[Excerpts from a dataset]

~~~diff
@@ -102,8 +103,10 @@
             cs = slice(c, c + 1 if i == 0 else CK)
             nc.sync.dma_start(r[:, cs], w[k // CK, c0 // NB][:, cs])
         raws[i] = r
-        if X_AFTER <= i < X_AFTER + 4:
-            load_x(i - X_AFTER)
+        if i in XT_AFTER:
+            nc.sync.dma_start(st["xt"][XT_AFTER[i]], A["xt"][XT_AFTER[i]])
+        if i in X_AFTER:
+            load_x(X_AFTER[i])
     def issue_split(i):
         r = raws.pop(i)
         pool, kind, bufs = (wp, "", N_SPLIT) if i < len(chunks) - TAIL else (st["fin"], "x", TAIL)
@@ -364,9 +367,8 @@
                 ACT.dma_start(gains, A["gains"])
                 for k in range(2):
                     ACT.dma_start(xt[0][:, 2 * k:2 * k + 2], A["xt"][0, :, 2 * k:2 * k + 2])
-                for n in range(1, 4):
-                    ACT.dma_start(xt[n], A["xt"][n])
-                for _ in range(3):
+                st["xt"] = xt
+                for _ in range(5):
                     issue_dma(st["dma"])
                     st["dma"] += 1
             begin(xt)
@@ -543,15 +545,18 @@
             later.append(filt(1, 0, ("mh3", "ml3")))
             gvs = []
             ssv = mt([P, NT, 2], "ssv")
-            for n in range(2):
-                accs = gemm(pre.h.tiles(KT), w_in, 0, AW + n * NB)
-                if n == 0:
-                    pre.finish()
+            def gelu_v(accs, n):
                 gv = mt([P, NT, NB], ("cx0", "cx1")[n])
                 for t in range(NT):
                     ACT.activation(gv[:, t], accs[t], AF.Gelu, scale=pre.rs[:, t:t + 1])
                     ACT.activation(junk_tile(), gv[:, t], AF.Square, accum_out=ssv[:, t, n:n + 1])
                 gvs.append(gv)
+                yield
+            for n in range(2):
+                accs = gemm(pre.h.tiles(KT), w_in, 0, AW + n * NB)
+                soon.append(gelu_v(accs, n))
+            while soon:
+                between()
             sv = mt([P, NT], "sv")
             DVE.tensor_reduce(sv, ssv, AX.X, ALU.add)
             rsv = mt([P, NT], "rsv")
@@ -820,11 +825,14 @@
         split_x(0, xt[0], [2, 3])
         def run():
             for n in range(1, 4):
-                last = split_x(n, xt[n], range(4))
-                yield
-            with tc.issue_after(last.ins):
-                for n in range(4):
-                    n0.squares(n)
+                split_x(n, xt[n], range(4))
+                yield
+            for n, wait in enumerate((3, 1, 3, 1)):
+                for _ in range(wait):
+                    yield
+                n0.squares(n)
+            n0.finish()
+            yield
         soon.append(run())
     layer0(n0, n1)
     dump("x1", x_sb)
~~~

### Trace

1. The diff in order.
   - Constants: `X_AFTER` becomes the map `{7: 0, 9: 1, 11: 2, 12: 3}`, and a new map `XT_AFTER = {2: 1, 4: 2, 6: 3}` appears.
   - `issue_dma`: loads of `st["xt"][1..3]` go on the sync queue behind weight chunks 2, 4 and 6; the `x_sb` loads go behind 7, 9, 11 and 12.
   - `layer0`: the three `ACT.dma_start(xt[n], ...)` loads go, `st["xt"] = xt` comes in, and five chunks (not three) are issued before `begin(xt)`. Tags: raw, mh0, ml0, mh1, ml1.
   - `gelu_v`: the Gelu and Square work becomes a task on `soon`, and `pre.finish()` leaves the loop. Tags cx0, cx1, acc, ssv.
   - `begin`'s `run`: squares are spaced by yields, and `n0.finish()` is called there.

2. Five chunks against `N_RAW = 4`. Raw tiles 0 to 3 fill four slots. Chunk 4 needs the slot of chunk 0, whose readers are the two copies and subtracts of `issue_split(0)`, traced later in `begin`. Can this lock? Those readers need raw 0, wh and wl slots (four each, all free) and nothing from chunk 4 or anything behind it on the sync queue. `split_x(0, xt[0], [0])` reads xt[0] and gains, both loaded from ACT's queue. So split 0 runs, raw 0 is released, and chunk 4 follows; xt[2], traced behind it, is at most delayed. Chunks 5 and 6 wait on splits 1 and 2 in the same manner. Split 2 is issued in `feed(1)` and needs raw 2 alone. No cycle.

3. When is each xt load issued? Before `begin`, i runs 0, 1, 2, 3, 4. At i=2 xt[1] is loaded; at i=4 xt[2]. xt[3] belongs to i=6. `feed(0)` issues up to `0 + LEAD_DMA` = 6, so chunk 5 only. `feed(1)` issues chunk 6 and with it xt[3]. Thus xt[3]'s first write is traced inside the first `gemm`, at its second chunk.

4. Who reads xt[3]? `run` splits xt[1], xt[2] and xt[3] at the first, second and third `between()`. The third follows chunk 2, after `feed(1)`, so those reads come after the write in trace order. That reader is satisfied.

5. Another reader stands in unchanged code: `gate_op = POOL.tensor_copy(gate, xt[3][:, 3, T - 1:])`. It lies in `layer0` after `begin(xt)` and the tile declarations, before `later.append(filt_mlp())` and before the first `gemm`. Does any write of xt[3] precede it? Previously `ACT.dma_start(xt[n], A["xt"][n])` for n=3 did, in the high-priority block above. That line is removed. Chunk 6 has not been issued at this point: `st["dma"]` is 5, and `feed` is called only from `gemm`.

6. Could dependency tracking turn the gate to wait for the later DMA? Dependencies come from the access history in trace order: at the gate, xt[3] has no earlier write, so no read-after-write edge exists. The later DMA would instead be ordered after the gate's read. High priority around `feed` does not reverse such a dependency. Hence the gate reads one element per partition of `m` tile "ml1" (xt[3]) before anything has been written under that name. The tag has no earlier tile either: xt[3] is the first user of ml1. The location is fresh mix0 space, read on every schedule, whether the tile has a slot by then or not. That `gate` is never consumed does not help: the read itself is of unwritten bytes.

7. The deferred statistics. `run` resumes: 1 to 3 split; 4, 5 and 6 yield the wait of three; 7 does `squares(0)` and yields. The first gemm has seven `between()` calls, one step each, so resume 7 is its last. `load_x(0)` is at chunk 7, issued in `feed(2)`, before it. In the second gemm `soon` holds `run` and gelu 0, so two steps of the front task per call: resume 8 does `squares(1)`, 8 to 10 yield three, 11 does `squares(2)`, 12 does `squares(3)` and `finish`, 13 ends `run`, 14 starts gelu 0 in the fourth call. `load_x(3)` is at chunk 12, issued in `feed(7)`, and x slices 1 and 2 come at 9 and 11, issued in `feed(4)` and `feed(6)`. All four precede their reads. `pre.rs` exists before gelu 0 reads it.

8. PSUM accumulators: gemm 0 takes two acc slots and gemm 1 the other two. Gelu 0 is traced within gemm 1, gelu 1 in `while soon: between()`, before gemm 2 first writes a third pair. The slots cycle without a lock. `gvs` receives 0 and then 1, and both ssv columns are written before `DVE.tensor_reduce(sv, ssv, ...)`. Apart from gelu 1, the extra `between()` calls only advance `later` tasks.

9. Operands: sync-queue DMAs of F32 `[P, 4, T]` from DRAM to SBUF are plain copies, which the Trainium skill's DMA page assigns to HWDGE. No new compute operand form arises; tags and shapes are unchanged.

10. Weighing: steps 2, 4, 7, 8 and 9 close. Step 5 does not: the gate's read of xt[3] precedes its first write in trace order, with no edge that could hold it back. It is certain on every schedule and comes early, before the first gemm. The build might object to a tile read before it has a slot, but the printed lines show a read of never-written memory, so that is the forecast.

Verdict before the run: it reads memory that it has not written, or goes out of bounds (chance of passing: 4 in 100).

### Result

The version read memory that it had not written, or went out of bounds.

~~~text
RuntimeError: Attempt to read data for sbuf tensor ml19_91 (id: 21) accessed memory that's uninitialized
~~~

> [What you are asked to do]: The records shown above are to be copied exactly, every one of them.

> [Response area]:
~~~diff
@@ -102,8 +103,10 @@
             cs = slice(c, c + 1 if i == 0 else CK)
             nc.sync.dma_start(r[:, cs], w[k // CK, c0 // NB][:, cs])
         raws[i] = r
-        if X_AFTER <= i < X_AFTER + 4:
-            load_x(i - X_AFTER)
+        if i in XT_AFTER:
+            nc.sync.dma_start(st["xt"][XT_AFTER[i]], A["xt"][XT_AFTER[i]])
+        if i in X_AFTER:
+            load_x(X_AFTER[i])
     def issue_split(i):
         r = raws.pop(i)
         pool, kind, bufs = (wp, "", N_SPLIT) if i < len(chunks) - TAIL else (st["fin"], "x", TAIL)
@@ -364,9 +367,8 @@
                 ACT.dma_start(gains, A["gains"])
                 for k in range(2):
                     ACT.dma_start(xt[0][:, 2 * k:2 * k + 2], A["xt"][0, :, 2 * k:2 * k + 2])
-                for n in range(1, 4):
-                    ACT.dma_start(xt[n], A["xt"][n])
-                for _ in range(3):
+                st["xt"] = xt
+                for _ in range(5):
                     issue_dma(st["dma"])
                     st["dma"] += 1
             begin(xt)
@@ -543,15 +545,18 @@
             later.append(filt(1, 0, ("mh3", "ml3")))
             gvs = []
             ssv = mt([P, NT, 2], "ssv")
-            for n in range(2):
-                accs = gemm(pre.h.tiles(KT), w_in, 0, AW + n * NB)
-                if n == 0:
-                    pre.finish()
+            def gelu_v(accs, n):
                 gv = mt([P, NT, NB], ("cx0", "cx1")[n])
                 for t in range(NT):
                     ACT.activation(gv[:, t], accs[t], AF.Gelu, scale=pre.rs[:, t:t + 1])
                     ACT.activation(junk_tile(), gv[:, t], AF.Square, accum_out=ssv[:, t, n:n + 1])
                 gvs.append(gv)
+                yield
+            for n in range(2):
+                accs = gemm(pre.h.tiles(KT), w_in, 0, AW + n * NB)
+                soon.append(gelu_v(accs, n))
+            while soon:
+                between()
             sv = mt([P, NT], "sv")
             DVE.tensor_reduce(sv, ssv, AX.X, ALU.add)
             rsv = mt([P, NT], "rsv")
@@ -820,11 +825,14 @@
         split_x(0, xt[0], [2, 3])
         def run():
             for n in range(1, 4):
-                last = split_x(n, xt[n], range(4))
-                yield
-            with tc.issue_after(last.ins):
-                for n in range(4):
-                    n0.squares(n)
+                split_x(n, xt[n], range(4))
+                yield
+            for n, wait in enumerate((3, 1, 3, 1)):
+                for _ in range(wait):
+                    yield
+                n0.squares(n)
+            n0.finish()
+            yield
         soon.append(run())
     layer0(n0, n1)
     dump("x1", x_sb)
~~~

### Trace

1. The diff in order.
   - Constants: `X_AFTER` becomes the map `{7: 0, 9: 1, 11: 2, 12: 3}`, and a new map `XT_AFTER = {2: 1, 4: 2, 6: 3}` appears.
   - `issue_dma`: loads of `st["xt"][1..3]` go on the sync queue behind weight chunks 2, 4 and 6; the `x_sb` loads go behind 7, 9, 11 and 12.
   - `layer0`: the three `ACT.dma_start(xt[n], ...)` loads go, `st["xt"] = xt` comes in, and five chunks (not three) are issued before `begin(xt)`. Tags: raw, mh0, ml0, mh1, ml1.
   - `gelu_v`: the Gelu and Square work becomes a task on `soon`, and `pre.finish()` leaves the loop. Tags cx0, cx1, acc, ssv.
   - `begin`'s `run`: squares are spaced by yields, and `n0.finish()` is called there.

2. Five chunks against `N_RAW = 4`. Raw tiles 0 to 3 fill four slots. Chunk 4 needs the slot of chunk 0, whose readers are the two copies and subtracts of `issue_split(0)`, traced later in `begin`. Can this lock? Those readers need raw 0, wh and wl slots (four each, all free) and nothing from chunk 4 or anything behind it on the sync queue. `split_x(0, xt[0], [0])` reads xt[0] and gains, both loaded from ACT's queue. So split 0 runs, raw 0 is released, and chunk 4 follows; xt[2], traced behind it, is at most delayed. Chunks 5 and 6 wait on splits 1 and 2 in the same manner. Split 2 is issued in `feed(1)` and needs raw 2 alone. No cycle.

3. When is each xt load issued? Before `begin`, i runs 0, 1, 2, 3, 4. At i=2 xt[1] is loaded; at i=4 xt[2]. xt[3] belongs to i=6. `feed(0)` issues up to `0 + LEAD_DMA` = 6, so chunk 5 only. `feed(1)` issues chunk 6 and with it xt[3]. Thus xt[3]'s first write is traced inside the first `gemm`, at its second chunk.

4. Who reads xt[3]? `run` splits xt[1], xt[2] and xt[3] at the first, second and third `between()`. The third follows chunk 2, after `feed(1)`, so those reads come after the write in trace order. That reader is satisfied.

5. Another reader stands in unchanged code: `gate_op = POOL.tensor_copy(gate, xt[3][:, 3, T - 1:])`. It lies in `layer0` after `begin(xt)` and the tile declarations, before `later.append(filt_mlp())` and before the first `gemm`. Does any write of xt[3] precede it? Previously `ACT.dma_start(xt[n], A["xt"][n])` for n=3 did, in the high-priority block above. That line is removed. Chunk 6 has not been issued at this point: `st["dma"]` is 5, and `feed` is called only from `gemm`.

6. Could dependency tracking turn the gate to wait for the later DMA? Dependencies come from the access history in trace order: at the gate, xt[3] has no earlier write, so no read-after-write edge exists. The later DMA would instead be ordered after the gate's read. High priority around `feed` does not reverse such a dependency. Hence the gate reads one element per partition of `m` tile "ml1" (xt[3]) before anything has been written under that name. The tag has no earlier tile either: xt[3] is the first user of ml1. The location is fresh mix0 space, read on every schedule, whether the tile has a slot by then or not. That `gate` is never consumed does not help: the read itself is of unwritten bytes.

7. The deferred statistics. `run` resumes: 1 to 3 split; 4, 5 and 6 yield the wait of three; 7 does `squares(0)` and yields. The first gemm has seven `between()` calls, one step each, so resume 7 is its last. `load_x(0)` is at chunk 7, issued in `feed(2)`, before it. In the second gemm `soon` holds `run` and gelu 0, so two steps of the front task per call: resume 8 does `squares(1)`, 8 to 10 yield three, 11 does `squares(2)`, 12 does `squares(3)` and `finish`, 13 ends `run`, 14 starts gelu 0 in the fourth call. `load_x(3)` is at chunk 12, issued in `feed(7)`, and x slices 1 and 2 come at 9 and 11, issued in `feed(4)` and `feed(6)`. All four precede their reads. `pre.rs` exists before gelu 0 reads it.

8. PSUM accumulators: gemm 0 takes two acc slots and gemm 1 the other two. Gelu 0 is traced within gemm 1, gelu 1 in `while soon: between()`, before gemm 2 first writes a third pair. The slots cycle without a lock. `gvs` receives 0 and then 1, and both ssv columns are written before `DVE.tensor_reduce(sv, ssv, ...)`. Apart from gelu 1, the extra `between()` calls only advance `later` tasks.

9. Operands: sync-queue DMAs of F32 `[P, 4, T]` from DRAM to SBUF are plain copies, which the Trainium skill's DMA page assigns to HWDGE. No new compute operand form arises; tags and shapes are unchanged.

10. Weighing: steps 2, 4, 7, 8 and 9 close. Step 5 does not: the gate's read of xt[3] precedes its first write in trace order, with no edge that could hold it back. It is certain on every schedule and comes early, before the first gemm. The build might object to a tile read before it has a slot, but the printed lines show a read of never-written memory, so that is the forecast.

Verdict before the run: it reads memory that it has not written, or goes out of bounds (chance of passing: 4 in 100).

### Result

The version read memory that it had not written, or went out of bounds.

~~~text
RuntimeError: Attempt to read data for sbuf tensor ml19_91 (id: 21) accessed memory that's uninitialized
~~~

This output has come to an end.